▶ **Task description**: Whenever a line in the listing contains "ident", copy that line.

▶ **Source data**:

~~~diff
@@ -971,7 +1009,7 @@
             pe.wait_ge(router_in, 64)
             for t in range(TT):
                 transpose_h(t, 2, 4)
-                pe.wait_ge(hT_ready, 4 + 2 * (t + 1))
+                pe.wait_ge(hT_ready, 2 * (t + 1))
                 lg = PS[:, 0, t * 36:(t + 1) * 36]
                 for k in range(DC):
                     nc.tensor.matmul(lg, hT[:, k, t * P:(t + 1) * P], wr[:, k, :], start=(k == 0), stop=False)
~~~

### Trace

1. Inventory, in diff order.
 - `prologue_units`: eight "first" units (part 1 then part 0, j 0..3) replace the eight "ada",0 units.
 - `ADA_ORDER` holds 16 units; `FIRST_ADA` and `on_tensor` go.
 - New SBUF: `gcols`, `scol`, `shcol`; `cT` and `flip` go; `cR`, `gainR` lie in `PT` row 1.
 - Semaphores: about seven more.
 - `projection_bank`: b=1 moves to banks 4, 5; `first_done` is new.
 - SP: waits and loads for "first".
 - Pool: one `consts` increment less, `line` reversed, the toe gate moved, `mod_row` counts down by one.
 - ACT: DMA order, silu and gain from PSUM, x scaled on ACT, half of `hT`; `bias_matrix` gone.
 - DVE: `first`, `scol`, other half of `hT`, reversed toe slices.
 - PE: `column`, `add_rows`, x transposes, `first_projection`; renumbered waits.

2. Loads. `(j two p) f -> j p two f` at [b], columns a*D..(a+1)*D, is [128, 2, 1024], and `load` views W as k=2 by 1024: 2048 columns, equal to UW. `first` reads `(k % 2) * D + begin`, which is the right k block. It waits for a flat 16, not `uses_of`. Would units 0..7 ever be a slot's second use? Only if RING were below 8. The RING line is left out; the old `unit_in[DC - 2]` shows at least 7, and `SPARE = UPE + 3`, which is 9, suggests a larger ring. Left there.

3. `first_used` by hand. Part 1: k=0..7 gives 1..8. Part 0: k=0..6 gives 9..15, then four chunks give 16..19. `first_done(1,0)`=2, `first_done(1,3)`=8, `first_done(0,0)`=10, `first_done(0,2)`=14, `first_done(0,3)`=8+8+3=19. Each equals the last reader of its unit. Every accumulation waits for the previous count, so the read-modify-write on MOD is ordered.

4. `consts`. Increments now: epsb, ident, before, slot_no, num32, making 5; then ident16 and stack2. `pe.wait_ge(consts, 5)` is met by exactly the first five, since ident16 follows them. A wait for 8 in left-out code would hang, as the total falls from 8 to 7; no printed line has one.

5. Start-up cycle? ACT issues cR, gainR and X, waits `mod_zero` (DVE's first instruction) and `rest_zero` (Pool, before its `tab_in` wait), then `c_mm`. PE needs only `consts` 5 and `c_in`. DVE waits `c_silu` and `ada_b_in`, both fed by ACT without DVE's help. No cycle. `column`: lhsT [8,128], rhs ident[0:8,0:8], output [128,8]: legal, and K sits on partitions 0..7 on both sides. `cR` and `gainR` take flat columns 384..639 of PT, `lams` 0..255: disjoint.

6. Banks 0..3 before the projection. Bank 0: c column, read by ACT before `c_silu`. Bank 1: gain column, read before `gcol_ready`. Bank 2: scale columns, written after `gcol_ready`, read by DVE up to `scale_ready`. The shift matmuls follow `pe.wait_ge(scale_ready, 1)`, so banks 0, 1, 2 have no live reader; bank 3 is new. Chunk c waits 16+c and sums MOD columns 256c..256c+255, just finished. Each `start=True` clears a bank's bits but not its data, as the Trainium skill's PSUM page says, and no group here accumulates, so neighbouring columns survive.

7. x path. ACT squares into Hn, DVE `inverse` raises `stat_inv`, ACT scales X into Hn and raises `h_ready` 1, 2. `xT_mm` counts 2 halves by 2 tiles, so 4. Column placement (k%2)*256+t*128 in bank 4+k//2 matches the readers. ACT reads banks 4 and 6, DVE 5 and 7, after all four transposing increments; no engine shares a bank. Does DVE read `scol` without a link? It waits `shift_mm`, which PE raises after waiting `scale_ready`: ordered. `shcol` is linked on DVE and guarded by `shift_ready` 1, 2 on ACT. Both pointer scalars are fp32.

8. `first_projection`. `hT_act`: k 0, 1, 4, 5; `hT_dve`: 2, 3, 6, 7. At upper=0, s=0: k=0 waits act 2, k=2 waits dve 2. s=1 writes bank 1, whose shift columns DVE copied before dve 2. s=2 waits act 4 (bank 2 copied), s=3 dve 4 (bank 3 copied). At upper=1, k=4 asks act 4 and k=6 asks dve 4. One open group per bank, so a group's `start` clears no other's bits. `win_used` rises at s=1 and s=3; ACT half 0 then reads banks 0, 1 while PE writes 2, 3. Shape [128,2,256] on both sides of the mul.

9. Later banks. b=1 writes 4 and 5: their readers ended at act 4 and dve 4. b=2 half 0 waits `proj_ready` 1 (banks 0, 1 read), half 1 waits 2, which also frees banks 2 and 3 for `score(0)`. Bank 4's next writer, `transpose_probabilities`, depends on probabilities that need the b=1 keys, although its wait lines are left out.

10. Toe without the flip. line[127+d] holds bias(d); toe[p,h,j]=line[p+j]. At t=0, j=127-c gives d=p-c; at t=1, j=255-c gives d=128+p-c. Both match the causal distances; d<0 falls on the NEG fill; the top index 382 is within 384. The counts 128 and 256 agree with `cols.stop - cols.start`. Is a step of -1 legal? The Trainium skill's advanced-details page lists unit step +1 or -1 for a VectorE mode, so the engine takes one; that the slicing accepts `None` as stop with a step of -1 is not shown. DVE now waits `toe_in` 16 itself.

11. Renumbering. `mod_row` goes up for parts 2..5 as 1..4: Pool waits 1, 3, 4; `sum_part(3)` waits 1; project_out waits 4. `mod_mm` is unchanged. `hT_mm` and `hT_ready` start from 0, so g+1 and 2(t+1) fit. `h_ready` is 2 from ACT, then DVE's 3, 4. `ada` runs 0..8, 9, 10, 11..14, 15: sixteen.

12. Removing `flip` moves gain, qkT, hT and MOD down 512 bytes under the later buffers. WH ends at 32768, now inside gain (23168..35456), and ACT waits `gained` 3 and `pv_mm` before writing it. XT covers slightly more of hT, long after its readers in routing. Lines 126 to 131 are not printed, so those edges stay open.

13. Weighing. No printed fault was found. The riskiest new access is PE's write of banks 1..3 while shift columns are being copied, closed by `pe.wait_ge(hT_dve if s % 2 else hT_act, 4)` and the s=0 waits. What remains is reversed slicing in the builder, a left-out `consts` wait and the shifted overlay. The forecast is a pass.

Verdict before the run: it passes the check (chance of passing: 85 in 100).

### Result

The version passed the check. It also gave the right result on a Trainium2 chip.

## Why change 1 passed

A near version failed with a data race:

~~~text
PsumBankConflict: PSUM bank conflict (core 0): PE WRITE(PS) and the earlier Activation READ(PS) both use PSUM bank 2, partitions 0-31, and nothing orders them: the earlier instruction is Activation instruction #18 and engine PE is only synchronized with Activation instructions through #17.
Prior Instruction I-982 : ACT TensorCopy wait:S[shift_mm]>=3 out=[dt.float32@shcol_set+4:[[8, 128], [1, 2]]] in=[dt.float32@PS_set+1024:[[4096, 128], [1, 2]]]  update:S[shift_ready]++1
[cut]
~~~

* * *

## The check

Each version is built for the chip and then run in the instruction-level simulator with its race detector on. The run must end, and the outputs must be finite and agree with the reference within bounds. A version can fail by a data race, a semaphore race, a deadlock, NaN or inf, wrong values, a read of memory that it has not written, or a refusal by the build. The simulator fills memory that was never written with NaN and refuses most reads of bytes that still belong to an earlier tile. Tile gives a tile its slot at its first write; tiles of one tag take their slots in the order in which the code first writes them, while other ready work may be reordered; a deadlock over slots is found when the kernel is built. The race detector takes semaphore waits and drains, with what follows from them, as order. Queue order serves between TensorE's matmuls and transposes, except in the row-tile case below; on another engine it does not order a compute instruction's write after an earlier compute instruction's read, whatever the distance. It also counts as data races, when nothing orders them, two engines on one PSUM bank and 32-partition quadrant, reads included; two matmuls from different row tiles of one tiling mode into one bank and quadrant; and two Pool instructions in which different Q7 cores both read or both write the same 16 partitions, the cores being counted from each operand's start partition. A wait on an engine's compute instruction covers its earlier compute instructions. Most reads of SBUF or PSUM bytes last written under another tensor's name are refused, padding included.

▶ **Solved exercise**:
4. `consts`. Increments now: epsb, ident, before, slot_no, num32, making 5; then ident16 and stack2. `pe.wait_ge(consts, 5)` is met by exactly the first five, since ident16 follows them. A wait for 8 in left-out code would hang, as the total falls from 8 to 7; no printed line has one.
5. Start-up cycle? ACT issues cR, gainR and X, waits `mod_zero` (DVE's first instruction) and `rest_zero` (Pool, before its `tab_in` wait), then `c_mm`. PE needs only `consts` 5 and `c_in`. DVE waits `c_silu` and `ada_b_in`, both fed by ACT without DVE's help. No cycle. `column`: lhsT [8,128], rhs ident[0:8,0:8], output [128,8]: legal, and K sits on partitions 0..7 on both sides. `cR` and `gainR` take flat columns 384..639 of PT, `lams` 0..255: disjoint.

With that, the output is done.